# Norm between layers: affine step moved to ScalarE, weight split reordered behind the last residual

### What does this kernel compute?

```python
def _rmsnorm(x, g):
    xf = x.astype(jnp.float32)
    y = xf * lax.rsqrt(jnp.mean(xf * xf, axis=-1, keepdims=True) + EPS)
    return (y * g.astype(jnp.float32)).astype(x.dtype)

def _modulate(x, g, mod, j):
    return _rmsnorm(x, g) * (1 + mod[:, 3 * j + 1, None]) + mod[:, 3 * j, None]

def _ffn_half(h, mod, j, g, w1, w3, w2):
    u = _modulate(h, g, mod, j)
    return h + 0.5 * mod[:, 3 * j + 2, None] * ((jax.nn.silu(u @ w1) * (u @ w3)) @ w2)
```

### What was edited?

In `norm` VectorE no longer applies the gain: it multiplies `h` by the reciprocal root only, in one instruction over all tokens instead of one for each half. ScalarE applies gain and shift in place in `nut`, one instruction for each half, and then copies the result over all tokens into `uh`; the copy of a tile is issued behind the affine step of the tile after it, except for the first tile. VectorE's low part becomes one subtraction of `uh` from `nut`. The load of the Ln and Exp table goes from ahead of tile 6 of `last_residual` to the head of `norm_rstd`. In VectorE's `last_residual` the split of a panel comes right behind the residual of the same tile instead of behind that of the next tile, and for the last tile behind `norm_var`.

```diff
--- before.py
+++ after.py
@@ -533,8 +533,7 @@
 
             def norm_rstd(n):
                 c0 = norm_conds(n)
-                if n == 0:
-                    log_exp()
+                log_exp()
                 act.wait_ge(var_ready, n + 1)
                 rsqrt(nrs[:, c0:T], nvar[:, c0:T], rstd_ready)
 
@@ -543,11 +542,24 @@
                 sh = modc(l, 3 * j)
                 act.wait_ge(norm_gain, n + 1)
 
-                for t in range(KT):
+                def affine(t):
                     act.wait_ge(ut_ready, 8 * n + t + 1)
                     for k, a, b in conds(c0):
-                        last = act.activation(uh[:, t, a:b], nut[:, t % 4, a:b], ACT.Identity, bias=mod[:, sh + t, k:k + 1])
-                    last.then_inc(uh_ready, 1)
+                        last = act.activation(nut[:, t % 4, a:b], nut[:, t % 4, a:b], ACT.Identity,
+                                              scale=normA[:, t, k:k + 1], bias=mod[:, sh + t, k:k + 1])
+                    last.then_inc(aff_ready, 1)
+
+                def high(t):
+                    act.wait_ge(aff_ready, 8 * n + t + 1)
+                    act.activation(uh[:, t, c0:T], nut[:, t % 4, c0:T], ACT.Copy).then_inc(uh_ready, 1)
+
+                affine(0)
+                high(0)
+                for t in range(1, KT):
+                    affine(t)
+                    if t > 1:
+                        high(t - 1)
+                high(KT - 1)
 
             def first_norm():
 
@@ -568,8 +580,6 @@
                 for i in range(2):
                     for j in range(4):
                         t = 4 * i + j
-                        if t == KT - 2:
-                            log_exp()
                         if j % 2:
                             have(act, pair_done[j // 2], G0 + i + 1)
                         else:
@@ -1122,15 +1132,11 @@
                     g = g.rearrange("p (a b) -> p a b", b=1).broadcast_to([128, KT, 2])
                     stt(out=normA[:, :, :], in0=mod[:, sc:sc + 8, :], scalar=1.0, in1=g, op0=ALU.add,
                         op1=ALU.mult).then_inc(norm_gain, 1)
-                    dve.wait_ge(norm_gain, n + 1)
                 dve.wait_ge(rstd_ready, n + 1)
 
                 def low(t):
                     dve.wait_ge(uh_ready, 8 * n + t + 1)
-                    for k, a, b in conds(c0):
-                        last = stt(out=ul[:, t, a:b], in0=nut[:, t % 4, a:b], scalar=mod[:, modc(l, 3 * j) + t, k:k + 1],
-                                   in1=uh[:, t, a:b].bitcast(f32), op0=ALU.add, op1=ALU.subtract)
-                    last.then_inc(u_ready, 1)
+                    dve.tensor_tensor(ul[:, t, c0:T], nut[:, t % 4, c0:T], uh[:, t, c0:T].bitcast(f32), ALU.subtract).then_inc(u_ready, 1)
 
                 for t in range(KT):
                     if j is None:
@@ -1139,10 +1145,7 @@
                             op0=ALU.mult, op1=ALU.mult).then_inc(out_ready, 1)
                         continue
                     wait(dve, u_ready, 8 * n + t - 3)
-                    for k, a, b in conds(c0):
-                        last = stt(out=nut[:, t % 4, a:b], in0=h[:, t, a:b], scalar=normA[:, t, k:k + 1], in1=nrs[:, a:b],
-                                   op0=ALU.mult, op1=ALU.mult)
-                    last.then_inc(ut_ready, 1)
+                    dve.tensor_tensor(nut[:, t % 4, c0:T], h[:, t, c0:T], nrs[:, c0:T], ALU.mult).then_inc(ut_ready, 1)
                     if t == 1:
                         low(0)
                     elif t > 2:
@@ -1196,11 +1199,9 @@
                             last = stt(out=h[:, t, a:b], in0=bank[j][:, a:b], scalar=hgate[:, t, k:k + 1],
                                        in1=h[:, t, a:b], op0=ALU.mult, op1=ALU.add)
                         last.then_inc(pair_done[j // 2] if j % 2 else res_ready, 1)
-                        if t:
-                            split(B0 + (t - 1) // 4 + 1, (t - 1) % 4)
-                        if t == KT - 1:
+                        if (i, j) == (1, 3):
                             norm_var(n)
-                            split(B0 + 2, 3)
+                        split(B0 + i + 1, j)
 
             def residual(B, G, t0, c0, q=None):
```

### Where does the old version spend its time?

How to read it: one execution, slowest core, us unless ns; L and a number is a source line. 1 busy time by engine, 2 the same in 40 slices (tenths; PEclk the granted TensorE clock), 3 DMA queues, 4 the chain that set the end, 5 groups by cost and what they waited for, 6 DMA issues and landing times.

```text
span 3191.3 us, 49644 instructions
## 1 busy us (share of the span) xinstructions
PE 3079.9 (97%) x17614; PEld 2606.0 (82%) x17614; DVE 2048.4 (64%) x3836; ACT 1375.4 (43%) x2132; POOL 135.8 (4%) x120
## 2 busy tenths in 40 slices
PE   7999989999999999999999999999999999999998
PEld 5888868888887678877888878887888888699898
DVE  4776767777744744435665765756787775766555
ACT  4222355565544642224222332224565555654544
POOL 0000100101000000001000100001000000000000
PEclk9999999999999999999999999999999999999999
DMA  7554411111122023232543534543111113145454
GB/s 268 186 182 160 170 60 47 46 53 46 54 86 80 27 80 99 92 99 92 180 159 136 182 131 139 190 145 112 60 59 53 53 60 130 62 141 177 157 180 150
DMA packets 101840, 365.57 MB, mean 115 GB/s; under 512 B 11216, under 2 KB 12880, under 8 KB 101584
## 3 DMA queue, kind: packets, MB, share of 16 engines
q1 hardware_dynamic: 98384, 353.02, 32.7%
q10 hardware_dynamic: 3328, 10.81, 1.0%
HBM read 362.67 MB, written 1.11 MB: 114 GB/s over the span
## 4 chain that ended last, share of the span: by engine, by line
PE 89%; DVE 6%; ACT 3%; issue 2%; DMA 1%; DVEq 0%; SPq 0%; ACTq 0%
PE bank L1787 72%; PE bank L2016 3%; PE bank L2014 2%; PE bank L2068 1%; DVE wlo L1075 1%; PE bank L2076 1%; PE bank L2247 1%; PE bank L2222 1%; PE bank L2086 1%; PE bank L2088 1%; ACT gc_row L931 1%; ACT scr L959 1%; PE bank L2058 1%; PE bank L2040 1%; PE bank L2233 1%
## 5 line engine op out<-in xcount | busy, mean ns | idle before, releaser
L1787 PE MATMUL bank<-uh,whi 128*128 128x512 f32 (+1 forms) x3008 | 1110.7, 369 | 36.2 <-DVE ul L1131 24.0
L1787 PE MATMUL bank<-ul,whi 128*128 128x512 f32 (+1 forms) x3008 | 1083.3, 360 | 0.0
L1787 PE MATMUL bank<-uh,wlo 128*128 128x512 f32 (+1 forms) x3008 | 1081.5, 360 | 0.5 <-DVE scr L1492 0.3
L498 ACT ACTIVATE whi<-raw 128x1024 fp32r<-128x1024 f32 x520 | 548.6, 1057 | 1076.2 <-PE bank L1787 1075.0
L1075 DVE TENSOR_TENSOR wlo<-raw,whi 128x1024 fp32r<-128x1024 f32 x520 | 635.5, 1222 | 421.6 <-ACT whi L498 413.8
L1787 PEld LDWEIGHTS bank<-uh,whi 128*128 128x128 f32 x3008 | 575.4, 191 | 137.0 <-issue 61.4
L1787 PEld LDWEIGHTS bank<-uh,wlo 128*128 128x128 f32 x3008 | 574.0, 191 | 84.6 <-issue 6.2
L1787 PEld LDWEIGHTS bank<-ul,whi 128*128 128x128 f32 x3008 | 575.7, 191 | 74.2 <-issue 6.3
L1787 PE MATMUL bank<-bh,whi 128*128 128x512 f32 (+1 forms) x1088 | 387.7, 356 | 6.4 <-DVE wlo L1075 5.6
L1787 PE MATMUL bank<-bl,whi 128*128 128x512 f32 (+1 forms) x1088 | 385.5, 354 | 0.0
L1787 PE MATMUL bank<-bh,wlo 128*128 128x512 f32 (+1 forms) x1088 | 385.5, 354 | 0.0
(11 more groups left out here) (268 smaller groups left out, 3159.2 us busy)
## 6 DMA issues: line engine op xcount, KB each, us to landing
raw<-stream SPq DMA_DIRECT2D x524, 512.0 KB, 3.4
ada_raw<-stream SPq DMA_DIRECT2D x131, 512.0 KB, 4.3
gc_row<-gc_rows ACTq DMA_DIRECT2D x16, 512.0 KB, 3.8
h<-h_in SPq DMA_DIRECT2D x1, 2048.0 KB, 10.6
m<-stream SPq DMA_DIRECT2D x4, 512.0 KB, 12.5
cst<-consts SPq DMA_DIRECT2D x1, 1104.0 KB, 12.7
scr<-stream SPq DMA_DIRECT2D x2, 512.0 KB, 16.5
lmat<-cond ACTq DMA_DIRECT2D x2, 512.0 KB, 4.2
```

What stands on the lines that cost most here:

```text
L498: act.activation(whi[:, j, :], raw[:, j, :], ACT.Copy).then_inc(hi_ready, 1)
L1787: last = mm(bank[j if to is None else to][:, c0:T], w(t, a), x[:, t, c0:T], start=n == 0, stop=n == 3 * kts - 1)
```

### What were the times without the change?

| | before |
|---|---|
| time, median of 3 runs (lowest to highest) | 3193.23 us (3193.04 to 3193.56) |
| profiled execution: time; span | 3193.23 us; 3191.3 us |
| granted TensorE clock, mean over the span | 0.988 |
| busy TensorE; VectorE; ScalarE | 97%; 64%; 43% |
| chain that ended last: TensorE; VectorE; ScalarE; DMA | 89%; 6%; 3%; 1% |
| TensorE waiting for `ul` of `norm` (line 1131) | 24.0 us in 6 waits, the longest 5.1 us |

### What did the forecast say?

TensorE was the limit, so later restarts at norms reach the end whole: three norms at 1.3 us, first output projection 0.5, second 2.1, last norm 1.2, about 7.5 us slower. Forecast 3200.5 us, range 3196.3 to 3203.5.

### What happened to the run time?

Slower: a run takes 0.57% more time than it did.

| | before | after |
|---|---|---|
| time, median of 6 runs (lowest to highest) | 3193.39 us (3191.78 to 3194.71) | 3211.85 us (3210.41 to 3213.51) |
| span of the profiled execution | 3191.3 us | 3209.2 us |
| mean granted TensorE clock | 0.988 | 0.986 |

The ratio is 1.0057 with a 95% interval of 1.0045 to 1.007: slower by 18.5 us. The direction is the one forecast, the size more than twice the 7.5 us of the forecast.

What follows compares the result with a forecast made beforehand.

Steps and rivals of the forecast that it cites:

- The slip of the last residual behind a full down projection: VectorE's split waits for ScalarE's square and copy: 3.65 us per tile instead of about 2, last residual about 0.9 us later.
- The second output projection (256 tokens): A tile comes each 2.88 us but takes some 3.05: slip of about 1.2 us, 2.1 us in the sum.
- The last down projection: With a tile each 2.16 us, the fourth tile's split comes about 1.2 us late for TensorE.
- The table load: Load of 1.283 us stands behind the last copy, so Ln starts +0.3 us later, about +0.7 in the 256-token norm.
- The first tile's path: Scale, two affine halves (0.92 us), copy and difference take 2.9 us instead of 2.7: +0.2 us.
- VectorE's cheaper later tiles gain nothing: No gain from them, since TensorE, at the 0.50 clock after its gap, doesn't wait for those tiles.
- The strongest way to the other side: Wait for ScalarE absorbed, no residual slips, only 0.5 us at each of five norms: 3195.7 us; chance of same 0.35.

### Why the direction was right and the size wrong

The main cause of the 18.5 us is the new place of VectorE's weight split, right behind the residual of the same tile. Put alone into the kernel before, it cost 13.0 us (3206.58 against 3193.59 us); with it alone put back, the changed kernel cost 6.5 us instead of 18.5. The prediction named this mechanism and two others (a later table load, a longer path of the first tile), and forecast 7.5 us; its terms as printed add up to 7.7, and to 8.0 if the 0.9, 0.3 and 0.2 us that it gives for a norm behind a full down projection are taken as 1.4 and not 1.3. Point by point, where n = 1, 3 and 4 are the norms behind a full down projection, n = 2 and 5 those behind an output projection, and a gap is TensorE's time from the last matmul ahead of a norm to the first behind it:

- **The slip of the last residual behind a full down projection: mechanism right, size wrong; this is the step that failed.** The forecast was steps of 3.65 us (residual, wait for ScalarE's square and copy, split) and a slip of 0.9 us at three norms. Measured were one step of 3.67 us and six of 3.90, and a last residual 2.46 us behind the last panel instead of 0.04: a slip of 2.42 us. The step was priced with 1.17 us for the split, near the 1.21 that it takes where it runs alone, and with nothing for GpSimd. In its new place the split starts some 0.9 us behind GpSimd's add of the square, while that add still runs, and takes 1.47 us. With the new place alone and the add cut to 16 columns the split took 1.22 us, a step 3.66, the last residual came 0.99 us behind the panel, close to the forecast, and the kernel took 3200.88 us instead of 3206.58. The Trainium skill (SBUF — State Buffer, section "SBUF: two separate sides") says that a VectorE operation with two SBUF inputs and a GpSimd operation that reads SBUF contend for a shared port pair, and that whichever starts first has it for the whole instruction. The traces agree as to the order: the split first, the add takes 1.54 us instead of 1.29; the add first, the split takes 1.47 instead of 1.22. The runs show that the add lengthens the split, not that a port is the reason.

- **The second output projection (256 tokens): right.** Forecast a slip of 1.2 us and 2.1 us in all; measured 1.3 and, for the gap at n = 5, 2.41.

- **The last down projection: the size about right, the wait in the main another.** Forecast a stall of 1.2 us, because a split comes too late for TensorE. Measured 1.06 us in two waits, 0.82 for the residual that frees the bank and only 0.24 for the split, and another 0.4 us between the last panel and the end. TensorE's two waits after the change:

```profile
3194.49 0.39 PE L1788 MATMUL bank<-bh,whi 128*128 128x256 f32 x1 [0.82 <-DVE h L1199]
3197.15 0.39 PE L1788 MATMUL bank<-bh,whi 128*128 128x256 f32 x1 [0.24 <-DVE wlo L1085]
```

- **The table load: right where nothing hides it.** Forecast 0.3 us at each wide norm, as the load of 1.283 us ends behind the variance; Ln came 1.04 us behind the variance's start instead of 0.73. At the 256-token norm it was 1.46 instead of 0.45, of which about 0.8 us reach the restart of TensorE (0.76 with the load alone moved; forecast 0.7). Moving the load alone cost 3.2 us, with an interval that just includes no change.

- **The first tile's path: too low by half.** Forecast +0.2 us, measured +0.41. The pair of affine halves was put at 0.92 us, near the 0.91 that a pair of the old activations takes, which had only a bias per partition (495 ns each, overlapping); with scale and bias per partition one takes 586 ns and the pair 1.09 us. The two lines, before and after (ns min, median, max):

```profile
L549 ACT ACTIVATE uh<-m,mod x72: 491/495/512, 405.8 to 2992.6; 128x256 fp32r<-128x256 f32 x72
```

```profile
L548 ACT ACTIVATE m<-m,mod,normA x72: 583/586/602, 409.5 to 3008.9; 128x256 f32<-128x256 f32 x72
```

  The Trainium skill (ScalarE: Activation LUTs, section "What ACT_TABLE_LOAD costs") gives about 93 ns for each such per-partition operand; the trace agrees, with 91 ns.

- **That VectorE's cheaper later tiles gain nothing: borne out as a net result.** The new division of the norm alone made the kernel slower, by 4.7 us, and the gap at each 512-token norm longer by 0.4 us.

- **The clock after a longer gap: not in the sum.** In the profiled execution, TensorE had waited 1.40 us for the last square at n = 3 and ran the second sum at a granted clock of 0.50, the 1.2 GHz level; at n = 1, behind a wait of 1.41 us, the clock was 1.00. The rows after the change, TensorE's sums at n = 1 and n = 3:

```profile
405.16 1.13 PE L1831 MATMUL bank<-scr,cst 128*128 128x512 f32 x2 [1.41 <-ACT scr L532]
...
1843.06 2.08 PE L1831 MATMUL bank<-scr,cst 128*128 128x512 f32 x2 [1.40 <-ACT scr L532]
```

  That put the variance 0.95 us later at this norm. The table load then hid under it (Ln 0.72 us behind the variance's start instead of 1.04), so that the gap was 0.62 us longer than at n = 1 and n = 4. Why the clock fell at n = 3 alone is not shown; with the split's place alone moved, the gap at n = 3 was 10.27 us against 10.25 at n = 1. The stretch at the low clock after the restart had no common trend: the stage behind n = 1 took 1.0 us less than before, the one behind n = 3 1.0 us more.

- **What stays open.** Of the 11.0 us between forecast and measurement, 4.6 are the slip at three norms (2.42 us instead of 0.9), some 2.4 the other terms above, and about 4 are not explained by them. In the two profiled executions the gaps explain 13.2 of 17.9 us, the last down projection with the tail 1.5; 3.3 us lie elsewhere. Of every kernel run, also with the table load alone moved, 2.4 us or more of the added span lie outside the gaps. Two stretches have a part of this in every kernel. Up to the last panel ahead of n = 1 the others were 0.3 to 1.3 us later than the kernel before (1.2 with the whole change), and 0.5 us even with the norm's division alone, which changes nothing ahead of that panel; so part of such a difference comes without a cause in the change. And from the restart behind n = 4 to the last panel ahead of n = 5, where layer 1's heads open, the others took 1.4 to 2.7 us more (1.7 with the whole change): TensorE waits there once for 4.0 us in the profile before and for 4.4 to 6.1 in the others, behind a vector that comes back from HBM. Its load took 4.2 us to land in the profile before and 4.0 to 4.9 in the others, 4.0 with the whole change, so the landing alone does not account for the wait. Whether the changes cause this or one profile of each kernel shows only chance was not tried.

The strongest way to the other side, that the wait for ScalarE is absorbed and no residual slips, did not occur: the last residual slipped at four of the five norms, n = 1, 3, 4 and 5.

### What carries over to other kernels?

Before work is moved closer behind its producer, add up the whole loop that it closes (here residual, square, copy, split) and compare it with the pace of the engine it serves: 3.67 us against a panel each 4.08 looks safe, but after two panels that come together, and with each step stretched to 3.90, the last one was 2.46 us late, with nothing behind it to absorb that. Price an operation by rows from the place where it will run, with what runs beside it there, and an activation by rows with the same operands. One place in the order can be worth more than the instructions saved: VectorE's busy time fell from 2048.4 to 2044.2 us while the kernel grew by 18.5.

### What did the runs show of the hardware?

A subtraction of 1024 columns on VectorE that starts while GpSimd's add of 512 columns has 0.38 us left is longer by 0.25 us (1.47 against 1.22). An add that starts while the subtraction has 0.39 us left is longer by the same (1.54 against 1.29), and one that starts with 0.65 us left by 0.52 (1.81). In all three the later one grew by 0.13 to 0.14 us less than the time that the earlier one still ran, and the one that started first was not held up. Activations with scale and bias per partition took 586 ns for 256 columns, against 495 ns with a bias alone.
☆ ☆ ☆ ☆
PROBLEM TO WORK ON: Reproduce every line of the entries above, unchanged, from the very first one down to and including the line containing "### What was edited?".

ANSWER TO THE EXERCISE:
# Norm between layers: affine step moved to ScalarE, weight split reordered behind the last residual

### What does this kernel compute?

```python
def _rmsnorm(x, g):
    xf = x.astype(jnp.float32)
    y = xf * lax.rsqrt(jnp.mean(xf * xf, axis=-1, keepdims=True) + EPS)
    return (y * g.astype(jnp.float32)).astype(x.dtype)

def _modulate(x, g, mod, j):
    return _rmsnorm(x, g) * (1 + mod[:, 3 * j + 1, None]) + mod[:, 3 * j, None]

def _ffn_half(h, mod, j, g, w1, w3, w2):
    u = _modulate(h, g, mod, j)
    return h + 0.5 * mod[:, 3 * j + 2, None] * ((jax.nn.silu(u @ w1) * (u @ w3)) @ w2)
```

### What was edited?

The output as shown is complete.